• [Extracted data]
------------------------
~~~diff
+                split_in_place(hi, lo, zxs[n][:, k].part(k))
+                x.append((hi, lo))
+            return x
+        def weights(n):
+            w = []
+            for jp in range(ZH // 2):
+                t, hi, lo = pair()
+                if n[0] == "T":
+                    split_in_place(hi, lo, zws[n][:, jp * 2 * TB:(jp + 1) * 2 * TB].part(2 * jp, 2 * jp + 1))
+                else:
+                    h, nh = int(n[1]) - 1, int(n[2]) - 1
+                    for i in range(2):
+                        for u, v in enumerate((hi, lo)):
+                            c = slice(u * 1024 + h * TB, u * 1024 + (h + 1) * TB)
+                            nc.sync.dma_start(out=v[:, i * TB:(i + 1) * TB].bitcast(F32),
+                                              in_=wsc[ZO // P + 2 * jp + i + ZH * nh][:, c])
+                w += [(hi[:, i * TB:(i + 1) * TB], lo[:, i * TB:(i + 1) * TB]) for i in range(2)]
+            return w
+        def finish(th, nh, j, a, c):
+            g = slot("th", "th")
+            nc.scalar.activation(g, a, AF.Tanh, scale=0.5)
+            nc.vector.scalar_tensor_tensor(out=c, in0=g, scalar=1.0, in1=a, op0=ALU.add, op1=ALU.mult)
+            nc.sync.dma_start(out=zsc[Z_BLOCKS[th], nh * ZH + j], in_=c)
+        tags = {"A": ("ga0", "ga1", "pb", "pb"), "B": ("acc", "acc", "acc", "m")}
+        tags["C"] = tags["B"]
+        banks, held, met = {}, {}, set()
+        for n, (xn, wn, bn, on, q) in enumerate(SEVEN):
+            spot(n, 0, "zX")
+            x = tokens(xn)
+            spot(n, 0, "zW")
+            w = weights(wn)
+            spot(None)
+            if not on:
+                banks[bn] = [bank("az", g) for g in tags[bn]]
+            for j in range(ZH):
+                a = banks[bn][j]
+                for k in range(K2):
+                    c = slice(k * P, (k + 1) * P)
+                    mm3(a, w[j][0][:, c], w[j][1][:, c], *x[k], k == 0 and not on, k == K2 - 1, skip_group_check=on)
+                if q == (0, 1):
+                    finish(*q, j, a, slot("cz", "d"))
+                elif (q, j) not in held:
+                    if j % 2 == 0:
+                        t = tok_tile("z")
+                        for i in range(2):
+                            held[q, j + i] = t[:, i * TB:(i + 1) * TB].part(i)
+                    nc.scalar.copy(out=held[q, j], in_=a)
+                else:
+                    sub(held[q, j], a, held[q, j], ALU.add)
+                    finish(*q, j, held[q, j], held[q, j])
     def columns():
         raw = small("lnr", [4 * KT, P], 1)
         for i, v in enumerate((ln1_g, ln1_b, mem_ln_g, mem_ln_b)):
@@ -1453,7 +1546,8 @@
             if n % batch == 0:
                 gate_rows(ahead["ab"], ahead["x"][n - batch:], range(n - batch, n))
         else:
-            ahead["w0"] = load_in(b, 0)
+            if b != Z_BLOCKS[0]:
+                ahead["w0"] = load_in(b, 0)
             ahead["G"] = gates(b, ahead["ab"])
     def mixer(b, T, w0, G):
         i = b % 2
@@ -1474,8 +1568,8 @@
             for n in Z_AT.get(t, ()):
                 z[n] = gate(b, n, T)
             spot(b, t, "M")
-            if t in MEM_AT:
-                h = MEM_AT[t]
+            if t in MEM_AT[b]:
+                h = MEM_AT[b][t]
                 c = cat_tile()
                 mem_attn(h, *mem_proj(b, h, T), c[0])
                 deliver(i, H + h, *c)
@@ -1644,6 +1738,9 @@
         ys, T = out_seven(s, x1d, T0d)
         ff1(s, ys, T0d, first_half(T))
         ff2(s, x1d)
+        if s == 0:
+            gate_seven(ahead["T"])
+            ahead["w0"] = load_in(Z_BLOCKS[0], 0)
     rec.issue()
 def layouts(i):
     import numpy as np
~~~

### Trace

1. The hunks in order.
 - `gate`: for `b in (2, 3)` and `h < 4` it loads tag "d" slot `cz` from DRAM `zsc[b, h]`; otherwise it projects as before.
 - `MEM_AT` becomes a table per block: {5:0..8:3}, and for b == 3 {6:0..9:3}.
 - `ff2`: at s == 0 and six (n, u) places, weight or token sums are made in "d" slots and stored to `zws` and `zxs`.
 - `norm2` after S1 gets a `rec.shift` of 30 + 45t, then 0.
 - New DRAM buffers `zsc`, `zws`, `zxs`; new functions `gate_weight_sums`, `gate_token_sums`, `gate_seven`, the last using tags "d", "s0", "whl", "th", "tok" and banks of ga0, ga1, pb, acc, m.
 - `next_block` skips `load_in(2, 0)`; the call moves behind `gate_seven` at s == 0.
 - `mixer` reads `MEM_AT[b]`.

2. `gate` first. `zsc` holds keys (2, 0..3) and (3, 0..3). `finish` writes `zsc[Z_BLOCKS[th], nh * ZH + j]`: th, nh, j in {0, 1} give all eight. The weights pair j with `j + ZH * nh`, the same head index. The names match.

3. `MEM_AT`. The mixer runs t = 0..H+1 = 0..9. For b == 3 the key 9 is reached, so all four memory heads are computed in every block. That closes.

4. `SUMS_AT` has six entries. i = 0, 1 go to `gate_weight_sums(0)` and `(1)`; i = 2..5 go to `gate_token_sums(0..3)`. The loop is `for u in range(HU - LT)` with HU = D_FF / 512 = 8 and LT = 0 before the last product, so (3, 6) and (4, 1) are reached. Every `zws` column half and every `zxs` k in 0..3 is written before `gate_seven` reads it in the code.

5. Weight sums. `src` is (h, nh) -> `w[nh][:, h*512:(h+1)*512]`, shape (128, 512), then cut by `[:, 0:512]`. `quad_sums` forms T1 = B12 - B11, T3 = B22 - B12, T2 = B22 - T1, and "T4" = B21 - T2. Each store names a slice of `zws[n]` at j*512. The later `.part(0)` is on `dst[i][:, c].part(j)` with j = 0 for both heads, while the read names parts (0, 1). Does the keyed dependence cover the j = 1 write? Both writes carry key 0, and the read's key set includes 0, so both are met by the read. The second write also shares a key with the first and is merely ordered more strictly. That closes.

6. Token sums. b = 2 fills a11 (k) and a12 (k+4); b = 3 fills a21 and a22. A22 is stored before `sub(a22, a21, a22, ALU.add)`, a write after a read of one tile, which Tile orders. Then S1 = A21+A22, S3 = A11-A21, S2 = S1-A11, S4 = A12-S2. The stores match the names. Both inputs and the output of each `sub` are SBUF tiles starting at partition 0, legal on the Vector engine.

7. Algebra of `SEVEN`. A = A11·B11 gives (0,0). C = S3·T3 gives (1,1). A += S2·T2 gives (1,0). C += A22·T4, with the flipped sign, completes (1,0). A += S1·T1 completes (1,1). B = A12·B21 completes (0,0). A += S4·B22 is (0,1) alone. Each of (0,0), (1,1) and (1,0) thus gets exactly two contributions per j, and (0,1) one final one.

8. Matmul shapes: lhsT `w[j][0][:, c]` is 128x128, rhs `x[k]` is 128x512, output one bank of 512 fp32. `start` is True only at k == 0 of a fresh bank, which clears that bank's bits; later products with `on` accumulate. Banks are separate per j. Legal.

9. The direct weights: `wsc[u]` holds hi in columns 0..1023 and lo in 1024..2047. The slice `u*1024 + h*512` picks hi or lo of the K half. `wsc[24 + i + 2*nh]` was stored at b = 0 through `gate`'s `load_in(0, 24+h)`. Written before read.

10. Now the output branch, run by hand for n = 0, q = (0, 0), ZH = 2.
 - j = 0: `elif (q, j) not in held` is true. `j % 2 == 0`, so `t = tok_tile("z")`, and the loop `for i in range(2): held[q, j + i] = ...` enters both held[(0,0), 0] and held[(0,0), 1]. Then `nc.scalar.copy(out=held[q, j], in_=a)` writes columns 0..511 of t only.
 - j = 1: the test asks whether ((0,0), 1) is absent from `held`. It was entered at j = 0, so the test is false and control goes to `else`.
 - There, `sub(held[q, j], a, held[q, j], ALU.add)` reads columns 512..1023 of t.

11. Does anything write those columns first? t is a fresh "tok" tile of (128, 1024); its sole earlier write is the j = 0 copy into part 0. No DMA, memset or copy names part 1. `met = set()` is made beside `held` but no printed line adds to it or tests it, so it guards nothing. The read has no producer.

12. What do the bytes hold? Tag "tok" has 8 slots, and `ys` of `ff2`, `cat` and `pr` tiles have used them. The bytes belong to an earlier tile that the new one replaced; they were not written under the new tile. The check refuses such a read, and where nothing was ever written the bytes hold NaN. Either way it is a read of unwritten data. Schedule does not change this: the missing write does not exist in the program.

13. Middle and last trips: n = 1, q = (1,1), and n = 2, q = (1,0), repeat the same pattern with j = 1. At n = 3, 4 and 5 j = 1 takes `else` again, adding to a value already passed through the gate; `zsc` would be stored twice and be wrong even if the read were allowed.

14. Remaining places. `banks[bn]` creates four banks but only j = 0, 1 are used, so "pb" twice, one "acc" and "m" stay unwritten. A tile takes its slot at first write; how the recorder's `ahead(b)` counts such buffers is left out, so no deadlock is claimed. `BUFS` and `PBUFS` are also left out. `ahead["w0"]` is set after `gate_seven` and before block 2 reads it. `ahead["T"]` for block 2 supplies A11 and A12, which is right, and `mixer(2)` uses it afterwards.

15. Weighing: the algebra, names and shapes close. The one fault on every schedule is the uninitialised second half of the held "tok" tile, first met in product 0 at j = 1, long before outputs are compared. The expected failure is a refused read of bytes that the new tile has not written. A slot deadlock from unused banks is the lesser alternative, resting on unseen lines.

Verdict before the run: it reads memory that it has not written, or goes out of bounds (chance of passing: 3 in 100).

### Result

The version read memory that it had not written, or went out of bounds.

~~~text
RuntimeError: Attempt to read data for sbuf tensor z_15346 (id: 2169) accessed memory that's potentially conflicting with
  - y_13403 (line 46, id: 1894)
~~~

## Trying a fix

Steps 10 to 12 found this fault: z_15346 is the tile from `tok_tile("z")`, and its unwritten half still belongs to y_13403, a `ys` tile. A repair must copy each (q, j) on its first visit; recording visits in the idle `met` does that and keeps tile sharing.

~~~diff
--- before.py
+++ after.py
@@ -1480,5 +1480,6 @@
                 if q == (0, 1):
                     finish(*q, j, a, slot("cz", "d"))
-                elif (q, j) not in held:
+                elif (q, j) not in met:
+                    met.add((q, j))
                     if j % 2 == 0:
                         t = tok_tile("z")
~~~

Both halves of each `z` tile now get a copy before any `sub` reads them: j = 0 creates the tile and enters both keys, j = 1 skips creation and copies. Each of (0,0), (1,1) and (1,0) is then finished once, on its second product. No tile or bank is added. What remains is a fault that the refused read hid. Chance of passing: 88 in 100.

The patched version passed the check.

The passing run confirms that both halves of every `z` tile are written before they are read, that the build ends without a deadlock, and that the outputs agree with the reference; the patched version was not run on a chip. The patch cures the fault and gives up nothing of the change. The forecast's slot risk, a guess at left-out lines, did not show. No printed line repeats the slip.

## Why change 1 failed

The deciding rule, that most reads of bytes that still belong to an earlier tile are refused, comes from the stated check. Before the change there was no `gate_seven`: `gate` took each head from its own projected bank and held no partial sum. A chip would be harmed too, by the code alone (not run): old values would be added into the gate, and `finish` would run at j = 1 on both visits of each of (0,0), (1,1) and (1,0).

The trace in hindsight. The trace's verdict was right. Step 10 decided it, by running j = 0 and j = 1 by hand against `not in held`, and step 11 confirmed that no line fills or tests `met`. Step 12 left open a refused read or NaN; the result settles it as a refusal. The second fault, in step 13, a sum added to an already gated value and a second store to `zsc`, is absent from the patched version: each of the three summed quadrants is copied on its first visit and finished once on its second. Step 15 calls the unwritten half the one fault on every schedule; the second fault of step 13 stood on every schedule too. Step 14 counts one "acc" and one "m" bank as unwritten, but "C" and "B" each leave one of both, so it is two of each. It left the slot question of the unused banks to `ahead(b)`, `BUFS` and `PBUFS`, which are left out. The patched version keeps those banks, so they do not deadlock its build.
------------------------
• [Directions]
Copy back the listing above exactly, but only from the line with "6. Token sums." through the line with "7. Algebra of", both ends included.

• [Reply to the exercise]
6. Token sums. b = 2 fills a11 (k) and a12 (k+4); b = 3 fills a21 and a22. A22 is stored before `sub(a22, a21, a22, ALU.add)`, a write after a read of one tile, which Tile orders. Then S1 = A21+A22, S3 = A11-A21, S2 = S1-A11, S4 = A12-S2. The stores match the names. Both inputs and the output of each `sub` are SBUF tiles starting at partition 0, legal on the Vector engine.

7. Algebra of `SEVEN`. A = A11·B11 gives (0,0). C = S3·T3 gives (1,1). A += S2·T2 gives (1,0). C += A22·T4, with the flipped sign, completes (1,0). A += S1·T1 completes (1,1). B = A12·B21 completes (0,0). A += S4·B22 is (0,1) alone. Each of (0,0), (1,1) and (1,0) thus gets exactly two contributions per j, and (0,1) one final one.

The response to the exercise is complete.